- Provided entries -

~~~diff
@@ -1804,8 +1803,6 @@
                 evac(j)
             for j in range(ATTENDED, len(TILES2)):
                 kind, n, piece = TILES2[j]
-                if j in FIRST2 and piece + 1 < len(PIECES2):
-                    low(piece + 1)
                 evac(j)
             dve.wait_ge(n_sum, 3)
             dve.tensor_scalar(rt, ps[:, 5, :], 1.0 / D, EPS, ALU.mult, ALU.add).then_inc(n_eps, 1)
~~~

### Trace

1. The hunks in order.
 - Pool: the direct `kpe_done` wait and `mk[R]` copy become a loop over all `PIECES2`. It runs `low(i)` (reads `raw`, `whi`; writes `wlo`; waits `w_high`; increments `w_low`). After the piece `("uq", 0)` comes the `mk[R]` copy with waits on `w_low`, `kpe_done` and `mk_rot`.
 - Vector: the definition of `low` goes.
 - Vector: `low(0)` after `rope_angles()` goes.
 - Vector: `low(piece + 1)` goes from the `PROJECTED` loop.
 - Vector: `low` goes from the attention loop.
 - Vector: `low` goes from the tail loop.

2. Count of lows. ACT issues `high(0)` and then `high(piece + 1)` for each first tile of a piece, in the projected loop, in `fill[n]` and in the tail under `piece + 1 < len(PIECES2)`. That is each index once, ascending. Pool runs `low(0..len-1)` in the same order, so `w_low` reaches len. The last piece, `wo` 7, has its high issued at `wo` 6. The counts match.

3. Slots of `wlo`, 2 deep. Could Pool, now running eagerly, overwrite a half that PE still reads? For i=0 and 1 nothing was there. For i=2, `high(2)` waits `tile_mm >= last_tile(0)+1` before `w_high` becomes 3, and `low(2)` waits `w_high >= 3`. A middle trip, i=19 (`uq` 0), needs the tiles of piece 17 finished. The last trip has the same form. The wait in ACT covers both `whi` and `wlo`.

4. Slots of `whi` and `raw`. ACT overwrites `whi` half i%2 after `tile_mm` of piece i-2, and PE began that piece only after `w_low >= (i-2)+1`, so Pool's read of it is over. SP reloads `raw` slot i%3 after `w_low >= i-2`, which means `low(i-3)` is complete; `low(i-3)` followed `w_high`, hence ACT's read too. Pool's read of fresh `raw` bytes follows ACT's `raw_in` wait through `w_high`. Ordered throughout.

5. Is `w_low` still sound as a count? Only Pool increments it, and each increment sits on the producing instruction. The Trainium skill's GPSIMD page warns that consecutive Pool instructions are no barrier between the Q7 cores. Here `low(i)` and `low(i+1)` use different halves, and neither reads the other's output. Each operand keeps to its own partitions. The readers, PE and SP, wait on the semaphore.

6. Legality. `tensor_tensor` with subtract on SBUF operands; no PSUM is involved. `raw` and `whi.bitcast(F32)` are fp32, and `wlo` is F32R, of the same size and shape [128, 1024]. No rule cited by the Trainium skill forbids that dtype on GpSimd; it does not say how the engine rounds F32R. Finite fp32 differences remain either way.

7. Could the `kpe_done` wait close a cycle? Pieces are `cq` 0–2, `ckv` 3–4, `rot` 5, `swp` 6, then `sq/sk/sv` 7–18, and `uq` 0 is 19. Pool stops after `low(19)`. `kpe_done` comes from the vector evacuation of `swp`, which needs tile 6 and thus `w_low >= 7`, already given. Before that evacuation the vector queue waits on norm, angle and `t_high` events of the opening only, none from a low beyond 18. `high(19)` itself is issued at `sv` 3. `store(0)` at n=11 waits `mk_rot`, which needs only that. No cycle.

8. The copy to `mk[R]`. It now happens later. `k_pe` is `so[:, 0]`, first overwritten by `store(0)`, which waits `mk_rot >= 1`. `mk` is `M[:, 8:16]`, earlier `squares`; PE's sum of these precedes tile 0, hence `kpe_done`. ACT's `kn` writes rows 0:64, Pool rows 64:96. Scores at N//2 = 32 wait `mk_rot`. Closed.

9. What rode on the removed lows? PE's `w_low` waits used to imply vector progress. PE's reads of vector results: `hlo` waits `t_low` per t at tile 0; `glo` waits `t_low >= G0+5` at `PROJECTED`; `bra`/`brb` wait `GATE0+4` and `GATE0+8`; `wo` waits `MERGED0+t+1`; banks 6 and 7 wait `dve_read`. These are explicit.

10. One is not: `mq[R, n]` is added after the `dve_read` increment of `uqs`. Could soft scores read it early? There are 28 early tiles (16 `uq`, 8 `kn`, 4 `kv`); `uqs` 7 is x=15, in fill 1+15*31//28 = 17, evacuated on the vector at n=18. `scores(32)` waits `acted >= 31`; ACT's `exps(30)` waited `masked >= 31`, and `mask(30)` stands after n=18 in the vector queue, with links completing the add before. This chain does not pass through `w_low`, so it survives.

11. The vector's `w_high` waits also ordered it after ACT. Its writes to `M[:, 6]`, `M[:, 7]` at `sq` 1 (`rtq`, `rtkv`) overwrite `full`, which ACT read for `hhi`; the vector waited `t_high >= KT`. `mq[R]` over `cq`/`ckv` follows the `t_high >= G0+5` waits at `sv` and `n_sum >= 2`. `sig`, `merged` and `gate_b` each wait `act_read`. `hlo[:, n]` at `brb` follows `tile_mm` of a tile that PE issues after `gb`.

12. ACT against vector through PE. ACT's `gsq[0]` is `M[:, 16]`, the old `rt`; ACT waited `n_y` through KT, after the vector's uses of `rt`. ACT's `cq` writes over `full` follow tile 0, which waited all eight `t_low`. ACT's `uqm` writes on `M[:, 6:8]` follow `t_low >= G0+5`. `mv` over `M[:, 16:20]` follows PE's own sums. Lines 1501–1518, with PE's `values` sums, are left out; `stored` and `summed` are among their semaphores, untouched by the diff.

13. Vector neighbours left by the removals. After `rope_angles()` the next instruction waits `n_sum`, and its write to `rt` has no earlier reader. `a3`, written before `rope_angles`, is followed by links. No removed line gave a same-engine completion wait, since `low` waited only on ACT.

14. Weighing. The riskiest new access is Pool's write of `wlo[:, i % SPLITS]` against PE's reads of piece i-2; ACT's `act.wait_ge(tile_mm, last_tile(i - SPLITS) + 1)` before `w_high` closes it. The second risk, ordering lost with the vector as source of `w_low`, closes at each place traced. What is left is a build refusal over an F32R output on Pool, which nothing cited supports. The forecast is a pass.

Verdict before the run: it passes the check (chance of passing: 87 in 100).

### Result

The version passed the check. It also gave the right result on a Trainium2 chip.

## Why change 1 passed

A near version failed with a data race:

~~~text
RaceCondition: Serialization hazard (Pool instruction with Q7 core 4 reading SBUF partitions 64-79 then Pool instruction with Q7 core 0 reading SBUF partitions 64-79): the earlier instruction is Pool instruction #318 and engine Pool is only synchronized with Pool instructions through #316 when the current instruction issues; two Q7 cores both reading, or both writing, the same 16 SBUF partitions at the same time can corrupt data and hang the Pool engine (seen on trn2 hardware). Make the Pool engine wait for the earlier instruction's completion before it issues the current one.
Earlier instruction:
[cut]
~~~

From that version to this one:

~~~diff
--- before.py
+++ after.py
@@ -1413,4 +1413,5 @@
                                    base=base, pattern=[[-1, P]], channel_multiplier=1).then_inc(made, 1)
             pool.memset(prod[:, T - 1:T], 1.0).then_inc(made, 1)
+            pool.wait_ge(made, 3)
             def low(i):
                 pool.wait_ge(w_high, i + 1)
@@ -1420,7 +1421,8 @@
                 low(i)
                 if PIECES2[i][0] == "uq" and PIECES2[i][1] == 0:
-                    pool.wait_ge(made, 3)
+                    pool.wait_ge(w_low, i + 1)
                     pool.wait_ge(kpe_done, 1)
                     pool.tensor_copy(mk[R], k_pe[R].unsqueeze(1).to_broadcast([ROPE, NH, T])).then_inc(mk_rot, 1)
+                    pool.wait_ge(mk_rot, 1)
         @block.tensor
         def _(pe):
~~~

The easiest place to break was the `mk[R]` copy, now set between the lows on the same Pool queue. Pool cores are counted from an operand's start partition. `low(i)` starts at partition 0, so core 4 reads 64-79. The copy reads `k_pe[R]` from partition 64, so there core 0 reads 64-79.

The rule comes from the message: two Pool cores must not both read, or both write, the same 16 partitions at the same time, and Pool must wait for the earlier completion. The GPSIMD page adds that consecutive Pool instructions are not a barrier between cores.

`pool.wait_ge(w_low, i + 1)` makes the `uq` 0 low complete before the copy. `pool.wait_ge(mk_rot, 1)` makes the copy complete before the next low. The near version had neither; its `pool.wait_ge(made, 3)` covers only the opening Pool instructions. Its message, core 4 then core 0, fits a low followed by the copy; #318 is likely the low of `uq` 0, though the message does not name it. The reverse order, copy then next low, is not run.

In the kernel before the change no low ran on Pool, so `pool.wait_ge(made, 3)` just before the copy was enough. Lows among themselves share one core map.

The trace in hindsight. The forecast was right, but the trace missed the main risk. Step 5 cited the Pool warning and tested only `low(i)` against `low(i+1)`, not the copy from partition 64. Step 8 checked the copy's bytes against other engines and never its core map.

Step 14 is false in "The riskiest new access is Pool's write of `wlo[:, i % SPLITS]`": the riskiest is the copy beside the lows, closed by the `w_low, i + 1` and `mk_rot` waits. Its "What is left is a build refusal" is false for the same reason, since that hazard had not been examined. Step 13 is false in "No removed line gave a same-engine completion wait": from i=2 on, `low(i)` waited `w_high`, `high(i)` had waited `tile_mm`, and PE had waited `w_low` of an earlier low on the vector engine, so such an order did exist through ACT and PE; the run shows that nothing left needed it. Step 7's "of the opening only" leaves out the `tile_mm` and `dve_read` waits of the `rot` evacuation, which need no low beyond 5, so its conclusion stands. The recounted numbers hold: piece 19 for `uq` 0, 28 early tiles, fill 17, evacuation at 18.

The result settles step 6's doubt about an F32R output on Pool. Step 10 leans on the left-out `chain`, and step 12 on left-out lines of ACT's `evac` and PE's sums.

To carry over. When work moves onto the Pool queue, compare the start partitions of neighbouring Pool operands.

- Instructions for the task -
Every line from the first through the one containing "4. Slots of" in the listing above must be given again exactly, with nothing else alongside.

- Output -
~~~diff
@@ -1804,8 +1803,6 @@
                 evac(j)
             for j in range(ATTENDED, len(TILES2)):
                 kind, n, piece = TILES2[j]
-                if j in FIRST2 and piece + 1 < len(PIECES2):
-                    low(piece + 1)
                 evac(j)
             dve.wait_ge(n_sum, 3)
             dve.tensor_scalar(rt, ps[:, 5, :], 1.0 / D, EPS, ALU.mult, ALU.add).then_inc(n_eps, 1)
~~~

### Trace

1. The hunks in order.
 - Pool: the direct `kpe_done` wait and `mk[R]` copy become a loop over all `PIECES2`. It runs `low(i)` (reads `raw`, `whi`; writes `wlo`; waits `w_high`; increments `w_low`). After the piece `("uq", 0)` comes the `mk[R]` copy with waits on `w_low`, `kpe_done` and `mk_rot`.
 - Vector: the definition of `low` goes.
 - Vector: `low(0)` after `rope_angles()` goes.
 - Vector: `low(piece + 1)` goes from the `PROJECTED` loop.
 - Vector: `low` goes from the attention loop.
 - Vector: `low` goes from the tail loop.

2. Count of lows. ACT issues `high(0)` and then `high(piece + 1)` for each first tile of a piece, in the projected loop, in `fill[n]` and in the tail under `piece + 1 < len(PIECES2)`. That is each index once, ascending. Pool runs `low(0..len-1)` in the same order, so `w_low` reaches len. The last piece, `wo` 7, has its high issued at `wo` 6. The counts match.

3. Slots of `wlo`, 2 deep. Could Pool, now running eagerly, overwrite a half that PE still reads? For i=0 and 1 nothing was there. For i=2, `high(2)` waits `tile_mm >= last_tile(0)+1` before `w_high` becomes 3, and `low(2)` waits `w_high >= 3`. A middle trip, i=19 (`uq` 0), needs the tiles of piece 17 finished. The last trip has the same form. The wait in ACT covers both `whi` and `wlo`.

4. Slots of `whi` and `raw`. ACT overwrites `whi` half i%2 after `tile_mm` of piece i-2, and PE began that piece only after `w_low >= (i-2)+1`, so Pool's read of it is over. SP reloads `raw` slot i%3 after `w_low >= i-2`, which means `low(i-3)` is complete; `low(i-3)` followed `w_high`, hence ACT's read too. Pool's read of fresh `raw` bytes follows ACT's `raw_in` wait through `w_high`. Ordered throughout.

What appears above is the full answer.